*** EXERCISE INPUT ***

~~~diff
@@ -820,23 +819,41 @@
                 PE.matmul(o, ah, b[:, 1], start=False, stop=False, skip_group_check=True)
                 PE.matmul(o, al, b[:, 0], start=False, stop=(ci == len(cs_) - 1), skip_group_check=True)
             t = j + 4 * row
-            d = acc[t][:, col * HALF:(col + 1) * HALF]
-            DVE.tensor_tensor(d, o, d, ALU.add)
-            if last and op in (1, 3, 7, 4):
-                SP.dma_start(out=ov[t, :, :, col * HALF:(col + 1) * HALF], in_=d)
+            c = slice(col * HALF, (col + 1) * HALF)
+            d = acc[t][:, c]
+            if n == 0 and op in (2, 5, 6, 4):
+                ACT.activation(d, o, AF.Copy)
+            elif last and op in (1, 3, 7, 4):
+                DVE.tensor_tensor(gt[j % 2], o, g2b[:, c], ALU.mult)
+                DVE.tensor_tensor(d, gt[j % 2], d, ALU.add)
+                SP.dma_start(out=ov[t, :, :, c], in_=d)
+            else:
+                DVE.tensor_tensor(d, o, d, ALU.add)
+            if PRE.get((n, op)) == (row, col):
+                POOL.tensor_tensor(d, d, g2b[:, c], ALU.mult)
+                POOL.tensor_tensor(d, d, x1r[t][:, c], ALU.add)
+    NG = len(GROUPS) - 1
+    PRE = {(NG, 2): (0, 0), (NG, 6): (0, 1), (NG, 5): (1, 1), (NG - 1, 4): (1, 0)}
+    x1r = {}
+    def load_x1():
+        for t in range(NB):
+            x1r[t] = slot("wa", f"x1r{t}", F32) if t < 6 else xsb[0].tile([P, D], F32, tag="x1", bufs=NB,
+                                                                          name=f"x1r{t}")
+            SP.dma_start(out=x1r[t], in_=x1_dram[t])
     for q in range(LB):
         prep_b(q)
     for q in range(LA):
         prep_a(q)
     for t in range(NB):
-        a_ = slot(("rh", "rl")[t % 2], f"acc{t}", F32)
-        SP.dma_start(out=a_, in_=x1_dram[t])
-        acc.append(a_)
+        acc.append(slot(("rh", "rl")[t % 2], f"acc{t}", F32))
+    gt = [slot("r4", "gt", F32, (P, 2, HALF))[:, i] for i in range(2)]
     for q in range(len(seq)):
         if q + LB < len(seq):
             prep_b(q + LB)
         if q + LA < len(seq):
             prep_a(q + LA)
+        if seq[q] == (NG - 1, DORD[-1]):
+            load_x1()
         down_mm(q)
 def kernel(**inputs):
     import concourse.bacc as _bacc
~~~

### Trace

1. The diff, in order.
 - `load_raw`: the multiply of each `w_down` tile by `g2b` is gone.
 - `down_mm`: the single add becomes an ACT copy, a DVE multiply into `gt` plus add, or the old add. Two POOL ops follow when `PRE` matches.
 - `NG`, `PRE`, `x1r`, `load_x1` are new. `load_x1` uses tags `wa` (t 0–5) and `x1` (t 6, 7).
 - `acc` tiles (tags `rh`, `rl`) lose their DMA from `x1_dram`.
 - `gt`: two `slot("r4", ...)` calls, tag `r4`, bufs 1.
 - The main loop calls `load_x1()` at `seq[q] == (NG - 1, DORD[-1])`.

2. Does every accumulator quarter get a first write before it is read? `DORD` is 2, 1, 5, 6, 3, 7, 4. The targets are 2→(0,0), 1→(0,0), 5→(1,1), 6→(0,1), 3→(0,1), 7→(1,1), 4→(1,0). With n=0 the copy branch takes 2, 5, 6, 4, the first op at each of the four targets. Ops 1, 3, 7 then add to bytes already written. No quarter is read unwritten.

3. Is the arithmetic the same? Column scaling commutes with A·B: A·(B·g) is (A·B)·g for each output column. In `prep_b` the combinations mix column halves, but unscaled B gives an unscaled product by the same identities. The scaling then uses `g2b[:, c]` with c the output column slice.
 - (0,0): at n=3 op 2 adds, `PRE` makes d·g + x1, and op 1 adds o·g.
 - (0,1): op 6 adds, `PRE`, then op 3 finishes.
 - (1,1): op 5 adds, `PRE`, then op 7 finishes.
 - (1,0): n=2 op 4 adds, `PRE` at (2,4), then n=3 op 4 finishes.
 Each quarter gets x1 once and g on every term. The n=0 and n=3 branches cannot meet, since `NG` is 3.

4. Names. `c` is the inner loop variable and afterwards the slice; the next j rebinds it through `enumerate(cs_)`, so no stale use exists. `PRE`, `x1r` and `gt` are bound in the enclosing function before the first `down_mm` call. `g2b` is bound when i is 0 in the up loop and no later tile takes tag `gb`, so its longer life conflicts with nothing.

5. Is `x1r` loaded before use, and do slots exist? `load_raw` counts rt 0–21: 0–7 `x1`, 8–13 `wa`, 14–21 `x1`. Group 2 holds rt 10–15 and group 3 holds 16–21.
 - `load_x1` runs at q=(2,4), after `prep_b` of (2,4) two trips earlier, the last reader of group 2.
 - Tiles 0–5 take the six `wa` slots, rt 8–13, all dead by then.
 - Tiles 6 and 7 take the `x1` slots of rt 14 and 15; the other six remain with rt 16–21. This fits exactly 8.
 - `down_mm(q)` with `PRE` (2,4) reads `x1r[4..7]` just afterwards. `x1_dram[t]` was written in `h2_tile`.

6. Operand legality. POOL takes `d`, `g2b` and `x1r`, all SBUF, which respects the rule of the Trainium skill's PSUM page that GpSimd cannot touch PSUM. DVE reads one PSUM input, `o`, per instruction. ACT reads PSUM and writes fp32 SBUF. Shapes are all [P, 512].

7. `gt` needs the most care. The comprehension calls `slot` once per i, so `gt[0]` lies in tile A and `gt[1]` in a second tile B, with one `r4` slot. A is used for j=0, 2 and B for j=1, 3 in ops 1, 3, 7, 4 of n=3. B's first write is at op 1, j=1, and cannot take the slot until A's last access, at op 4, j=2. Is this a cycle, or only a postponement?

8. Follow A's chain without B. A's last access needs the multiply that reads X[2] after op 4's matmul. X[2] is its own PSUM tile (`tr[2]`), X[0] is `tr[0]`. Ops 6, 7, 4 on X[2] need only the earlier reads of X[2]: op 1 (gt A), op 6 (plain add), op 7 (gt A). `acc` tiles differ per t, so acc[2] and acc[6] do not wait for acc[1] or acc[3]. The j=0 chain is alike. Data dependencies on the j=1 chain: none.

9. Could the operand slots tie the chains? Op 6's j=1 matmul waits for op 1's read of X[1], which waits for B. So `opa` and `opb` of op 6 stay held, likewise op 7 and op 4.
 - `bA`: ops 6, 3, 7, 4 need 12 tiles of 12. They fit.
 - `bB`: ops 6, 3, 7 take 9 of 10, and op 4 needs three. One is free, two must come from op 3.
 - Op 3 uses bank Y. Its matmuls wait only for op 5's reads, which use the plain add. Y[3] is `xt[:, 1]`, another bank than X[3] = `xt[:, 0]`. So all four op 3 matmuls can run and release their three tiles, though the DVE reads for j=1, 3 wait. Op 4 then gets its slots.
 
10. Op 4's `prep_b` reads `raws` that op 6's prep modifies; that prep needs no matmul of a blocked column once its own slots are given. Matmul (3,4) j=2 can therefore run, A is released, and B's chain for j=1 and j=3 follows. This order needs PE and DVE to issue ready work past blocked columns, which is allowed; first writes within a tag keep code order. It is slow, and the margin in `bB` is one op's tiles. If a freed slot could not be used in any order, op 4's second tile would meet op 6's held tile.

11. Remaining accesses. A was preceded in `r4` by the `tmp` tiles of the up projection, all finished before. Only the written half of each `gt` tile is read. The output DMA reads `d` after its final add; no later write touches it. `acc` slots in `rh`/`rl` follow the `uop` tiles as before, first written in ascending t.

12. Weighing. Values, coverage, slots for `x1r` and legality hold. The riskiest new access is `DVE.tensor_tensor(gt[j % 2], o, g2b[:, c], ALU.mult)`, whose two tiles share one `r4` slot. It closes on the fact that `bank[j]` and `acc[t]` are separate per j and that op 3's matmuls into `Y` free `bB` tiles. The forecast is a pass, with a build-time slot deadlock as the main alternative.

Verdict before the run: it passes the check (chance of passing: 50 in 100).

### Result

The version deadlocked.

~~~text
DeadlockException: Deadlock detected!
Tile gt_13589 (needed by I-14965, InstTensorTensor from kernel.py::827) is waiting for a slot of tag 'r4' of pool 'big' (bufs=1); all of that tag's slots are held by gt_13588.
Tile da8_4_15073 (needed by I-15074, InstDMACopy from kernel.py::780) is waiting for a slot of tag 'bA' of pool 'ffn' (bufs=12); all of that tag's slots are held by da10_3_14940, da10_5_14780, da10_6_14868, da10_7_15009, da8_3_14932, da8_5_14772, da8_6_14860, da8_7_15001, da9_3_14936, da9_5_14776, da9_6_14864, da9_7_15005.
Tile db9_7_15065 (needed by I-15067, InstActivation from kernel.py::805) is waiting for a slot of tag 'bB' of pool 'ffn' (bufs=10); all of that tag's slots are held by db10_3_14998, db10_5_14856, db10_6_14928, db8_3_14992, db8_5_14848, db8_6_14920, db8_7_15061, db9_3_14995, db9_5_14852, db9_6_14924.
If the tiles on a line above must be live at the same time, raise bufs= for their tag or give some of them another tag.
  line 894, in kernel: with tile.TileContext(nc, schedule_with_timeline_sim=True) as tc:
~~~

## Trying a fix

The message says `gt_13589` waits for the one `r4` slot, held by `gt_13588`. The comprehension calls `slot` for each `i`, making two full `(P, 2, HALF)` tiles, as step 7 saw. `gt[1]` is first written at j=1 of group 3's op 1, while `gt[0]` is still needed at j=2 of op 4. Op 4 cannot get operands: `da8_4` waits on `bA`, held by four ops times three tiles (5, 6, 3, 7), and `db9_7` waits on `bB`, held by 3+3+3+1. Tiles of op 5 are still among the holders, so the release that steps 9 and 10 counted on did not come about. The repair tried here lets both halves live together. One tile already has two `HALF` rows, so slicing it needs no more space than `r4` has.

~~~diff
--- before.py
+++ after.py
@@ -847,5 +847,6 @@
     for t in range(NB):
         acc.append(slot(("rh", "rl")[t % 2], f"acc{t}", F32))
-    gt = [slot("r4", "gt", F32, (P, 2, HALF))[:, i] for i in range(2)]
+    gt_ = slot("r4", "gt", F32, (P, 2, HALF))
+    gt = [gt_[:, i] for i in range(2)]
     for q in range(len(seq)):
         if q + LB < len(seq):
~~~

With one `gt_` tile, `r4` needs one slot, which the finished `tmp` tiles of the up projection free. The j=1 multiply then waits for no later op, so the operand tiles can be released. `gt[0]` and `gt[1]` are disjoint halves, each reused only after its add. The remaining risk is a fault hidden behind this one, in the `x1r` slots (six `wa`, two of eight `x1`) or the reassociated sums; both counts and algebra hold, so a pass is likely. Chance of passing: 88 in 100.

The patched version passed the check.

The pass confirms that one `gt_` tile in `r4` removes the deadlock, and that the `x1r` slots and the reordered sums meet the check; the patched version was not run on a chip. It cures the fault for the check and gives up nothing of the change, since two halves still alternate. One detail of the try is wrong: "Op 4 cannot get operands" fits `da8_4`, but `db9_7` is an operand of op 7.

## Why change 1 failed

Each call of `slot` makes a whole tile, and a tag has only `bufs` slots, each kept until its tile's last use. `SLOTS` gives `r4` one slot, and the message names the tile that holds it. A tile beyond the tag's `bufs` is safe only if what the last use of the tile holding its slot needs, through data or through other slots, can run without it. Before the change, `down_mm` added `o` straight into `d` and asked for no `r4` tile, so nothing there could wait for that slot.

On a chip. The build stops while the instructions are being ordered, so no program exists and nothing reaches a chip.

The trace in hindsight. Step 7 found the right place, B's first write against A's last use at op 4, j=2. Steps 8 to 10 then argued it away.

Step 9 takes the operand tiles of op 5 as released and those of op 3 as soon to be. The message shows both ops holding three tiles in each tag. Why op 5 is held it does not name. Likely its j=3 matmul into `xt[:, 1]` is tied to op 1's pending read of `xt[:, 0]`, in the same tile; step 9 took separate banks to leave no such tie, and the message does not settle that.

*** End of EXERCISE INPUT ***

* [AIM OF THE TASK]
Beginning with the line above that contains "- (1,1): op 5", copy each line exactly up to and including the line that contains "- Tiles 6 and", and go no further.

* [ANSWER]
 - (1,1): op 5 adds, `PRE`, then op 7 finishes.
 - (1,0): n=2 op 4 adds, `PRE` at (2,4), then n=3 op 4 finishes.
 Each quarter gets x1 once and g on every term. The n=0 and n=3 branches cannot meet, since `NG` is 3.

4. Names. `c` is the inner loop variable and afterwards the slice; the next j rebinds it through `enumerate(cs_)`, so no stale use exists. `PRE`, `x1r` and `gt` are bound in the enclosing function before the first `down_mm` call. `g2b` is bound when i is 0 in the up loop and no later tile takes tag `gb`, so its longer life conflicts with nothing.

5. Is `x1r` loaded before use, and do slots exist? `load_raw` counts rt 0–21: 0–7 `x1`, 8–13 `wa`, 14–21 `x1`. Group 2 holds rt 10–15 and group 3 holds 16–21.
 - `load_x1` runs at q=(2,4), after `prep_b` of (2,4) two trips earlier, the last reader of group 2.
 - Tiles 0–5 take the six `wa` slots, rt 8–13, all dead by then.
 - Tiles 6 and 7 take the `x1` slots of rt 14 and 15; the other six remain with rt 16–21. This fits exactly 8.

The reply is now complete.